▶ **DIRECTIONS FOR THIS TASK**: Give again the lines of the data from its first line through the line with "GQA_KV_HEADS = 2". Change nothing.
▼
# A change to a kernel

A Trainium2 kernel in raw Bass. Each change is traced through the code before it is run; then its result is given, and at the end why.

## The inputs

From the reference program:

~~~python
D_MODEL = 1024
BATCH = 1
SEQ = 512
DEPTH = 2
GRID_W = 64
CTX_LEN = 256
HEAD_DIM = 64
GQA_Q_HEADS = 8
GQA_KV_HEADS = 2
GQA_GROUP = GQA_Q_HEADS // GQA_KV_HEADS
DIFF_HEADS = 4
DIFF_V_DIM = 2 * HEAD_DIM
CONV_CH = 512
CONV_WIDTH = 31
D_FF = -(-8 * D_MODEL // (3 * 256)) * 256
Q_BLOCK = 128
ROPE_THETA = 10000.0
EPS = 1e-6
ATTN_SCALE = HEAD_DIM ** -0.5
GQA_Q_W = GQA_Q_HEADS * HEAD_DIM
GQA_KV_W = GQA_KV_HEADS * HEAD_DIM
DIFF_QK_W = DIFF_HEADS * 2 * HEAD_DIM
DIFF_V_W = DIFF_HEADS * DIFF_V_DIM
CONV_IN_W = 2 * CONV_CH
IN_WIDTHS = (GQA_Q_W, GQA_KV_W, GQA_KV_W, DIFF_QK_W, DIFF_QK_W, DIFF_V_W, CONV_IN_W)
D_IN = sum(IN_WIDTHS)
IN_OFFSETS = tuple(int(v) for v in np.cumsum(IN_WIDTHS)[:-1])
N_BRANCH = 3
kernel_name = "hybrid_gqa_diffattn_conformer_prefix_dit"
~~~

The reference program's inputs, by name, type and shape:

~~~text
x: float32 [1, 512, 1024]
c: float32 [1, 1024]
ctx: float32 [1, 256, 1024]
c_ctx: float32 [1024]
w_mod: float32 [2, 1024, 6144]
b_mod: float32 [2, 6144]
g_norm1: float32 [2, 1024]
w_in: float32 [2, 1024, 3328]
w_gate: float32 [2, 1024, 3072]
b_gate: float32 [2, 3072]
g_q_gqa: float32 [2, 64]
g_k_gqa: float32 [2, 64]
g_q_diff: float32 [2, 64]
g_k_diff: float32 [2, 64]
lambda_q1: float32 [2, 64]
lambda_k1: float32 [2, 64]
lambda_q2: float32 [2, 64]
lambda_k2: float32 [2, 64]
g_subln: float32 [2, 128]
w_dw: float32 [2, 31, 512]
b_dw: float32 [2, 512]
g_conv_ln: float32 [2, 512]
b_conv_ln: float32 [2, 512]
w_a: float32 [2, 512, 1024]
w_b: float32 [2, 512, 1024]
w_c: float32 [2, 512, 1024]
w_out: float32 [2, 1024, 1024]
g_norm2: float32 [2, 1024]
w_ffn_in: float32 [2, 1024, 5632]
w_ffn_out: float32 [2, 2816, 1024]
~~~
▲
▶ **EXPECTED ANSWER**:
# A change to a kernel

A Trainium2 kernel in raw Bass. Each change is traced through the code before it is run; then its result is given, and at the end why.

## The inputs

From the reference program:

~~~python
D_MODEL = 1024
BATCH = 1
SEQ = 512
DEPTH = 2
GRID_W = 64
CTX_LEN = 256
HEAD_DIM = 64
GQA_Q_HEADS = 8
GQA_KV_HEADS = 2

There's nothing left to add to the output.